Work request ->
"banks" is the word to look for; say how many lines of the listing below contain it, and nothing else.

Working data ->
● ● ●
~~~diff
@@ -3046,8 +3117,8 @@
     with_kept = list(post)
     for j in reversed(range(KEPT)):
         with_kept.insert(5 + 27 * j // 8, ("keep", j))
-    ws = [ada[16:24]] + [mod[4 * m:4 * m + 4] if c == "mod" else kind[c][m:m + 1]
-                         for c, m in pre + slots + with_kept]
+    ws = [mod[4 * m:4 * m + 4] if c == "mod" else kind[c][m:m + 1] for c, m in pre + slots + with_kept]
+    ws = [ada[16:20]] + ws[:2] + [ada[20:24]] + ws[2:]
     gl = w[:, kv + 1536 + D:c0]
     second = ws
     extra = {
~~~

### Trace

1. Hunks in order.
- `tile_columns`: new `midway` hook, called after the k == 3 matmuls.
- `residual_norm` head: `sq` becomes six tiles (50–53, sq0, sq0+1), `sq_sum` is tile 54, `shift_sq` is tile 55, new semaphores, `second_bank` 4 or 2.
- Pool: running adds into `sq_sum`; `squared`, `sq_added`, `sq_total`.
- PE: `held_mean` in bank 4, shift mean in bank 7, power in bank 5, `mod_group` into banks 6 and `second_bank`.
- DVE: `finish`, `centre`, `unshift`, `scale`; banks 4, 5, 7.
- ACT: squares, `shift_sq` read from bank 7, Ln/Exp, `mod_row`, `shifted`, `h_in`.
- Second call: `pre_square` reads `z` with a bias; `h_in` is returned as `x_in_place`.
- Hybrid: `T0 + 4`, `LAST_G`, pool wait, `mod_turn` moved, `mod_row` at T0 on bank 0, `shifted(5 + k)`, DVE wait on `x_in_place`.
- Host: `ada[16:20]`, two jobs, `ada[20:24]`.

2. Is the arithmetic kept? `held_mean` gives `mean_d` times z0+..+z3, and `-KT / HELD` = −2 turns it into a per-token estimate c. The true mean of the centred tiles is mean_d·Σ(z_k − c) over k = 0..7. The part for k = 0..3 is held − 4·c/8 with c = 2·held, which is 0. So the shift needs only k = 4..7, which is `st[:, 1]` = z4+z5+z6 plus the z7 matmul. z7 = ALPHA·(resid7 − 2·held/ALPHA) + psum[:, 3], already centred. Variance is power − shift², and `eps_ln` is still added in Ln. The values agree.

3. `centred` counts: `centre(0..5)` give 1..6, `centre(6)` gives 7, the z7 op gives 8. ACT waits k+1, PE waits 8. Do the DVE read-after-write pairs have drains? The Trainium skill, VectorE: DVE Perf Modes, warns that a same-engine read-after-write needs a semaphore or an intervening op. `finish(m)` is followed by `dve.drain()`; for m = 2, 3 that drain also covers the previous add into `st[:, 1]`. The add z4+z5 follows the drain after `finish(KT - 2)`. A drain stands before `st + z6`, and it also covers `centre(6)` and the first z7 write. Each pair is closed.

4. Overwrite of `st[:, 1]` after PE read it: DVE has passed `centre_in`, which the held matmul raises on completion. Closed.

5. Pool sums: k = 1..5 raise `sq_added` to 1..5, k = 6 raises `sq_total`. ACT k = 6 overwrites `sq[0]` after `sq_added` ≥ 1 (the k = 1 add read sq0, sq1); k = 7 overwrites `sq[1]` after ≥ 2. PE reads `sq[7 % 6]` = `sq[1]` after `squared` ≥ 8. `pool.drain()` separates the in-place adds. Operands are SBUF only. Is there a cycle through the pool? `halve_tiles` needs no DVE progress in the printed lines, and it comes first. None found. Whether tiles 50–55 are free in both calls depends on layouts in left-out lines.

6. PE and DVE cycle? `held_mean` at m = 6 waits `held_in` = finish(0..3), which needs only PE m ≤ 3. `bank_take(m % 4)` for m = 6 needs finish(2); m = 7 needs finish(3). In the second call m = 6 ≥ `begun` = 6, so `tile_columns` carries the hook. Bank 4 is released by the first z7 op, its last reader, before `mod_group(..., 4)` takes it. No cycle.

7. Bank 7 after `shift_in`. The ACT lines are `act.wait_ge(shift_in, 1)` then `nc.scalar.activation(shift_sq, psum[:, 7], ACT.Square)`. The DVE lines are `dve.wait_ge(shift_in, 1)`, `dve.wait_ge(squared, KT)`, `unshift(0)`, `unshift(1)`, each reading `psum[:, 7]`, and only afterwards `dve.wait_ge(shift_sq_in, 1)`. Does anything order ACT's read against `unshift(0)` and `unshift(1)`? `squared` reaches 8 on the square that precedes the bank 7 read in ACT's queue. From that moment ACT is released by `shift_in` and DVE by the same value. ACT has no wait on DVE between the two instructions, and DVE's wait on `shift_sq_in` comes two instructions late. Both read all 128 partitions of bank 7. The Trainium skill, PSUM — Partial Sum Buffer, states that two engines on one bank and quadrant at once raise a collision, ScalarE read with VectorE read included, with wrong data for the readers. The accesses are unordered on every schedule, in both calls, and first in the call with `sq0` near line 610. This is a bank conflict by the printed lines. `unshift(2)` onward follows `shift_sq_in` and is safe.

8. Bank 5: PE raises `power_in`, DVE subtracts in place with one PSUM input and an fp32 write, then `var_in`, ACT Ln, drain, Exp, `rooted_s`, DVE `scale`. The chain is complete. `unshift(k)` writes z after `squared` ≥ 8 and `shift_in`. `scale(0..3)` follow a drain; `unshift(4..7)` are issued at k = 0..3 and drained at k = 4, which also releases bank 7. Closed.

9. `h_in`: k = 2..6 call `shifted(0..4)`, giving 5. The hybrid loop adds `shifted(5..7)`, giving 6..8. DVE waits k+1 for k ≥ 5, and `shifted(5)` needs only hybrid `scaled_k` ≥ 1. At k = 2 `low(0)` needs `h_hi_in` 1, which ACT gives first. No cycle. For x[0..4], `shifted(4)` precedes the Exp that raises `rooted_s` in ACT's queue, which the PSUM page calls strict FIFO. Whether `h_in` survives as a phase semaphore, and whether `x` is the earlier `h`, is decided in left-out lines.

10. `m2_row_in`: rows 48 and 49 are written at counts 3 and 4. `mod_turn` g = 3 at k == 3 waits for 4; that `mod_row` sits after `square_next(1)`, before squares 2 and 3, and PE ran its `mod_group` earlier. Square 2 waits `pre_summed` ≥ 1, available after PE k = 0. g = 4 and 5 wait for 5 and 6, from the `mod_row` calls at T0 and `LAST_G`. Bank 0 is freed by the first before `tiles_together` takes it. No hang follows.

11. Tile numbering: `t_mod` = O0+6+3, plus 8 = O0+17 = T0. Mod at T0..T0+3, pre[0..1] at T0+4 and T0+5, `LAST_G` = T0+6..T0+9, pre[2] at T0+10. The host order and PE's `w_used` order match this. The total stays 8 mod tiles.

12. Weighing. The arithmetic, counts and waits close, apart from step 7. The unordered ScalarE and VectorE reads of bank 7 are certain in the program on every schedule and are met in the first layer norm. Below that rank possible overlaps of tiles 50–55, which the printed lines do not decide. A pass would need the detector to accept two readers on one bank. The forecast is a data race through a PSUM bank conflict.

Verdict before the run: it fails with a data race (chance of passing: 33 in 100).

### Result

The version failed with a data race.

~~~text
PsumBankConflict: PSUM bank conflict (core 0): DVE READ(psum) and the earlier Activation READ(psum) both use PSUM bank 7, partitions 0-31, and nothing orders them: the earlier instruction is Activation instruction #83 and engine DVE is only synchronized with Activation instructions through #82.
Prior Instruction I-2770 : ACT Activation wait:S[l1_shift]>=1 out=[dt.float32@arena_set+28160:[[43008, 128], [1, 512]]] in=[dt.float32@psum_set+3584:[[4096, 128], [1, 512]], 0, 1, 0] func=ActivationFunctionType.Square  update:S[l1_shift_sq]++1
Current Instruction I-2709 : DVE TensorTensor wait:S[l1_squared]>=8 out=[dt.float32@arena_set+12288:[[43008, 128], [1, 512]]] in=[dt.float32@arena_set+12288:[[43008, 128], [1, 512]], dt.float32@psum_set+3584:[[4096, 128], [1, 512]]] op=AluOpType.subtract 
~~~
● ● ●
Exercise answer ->
2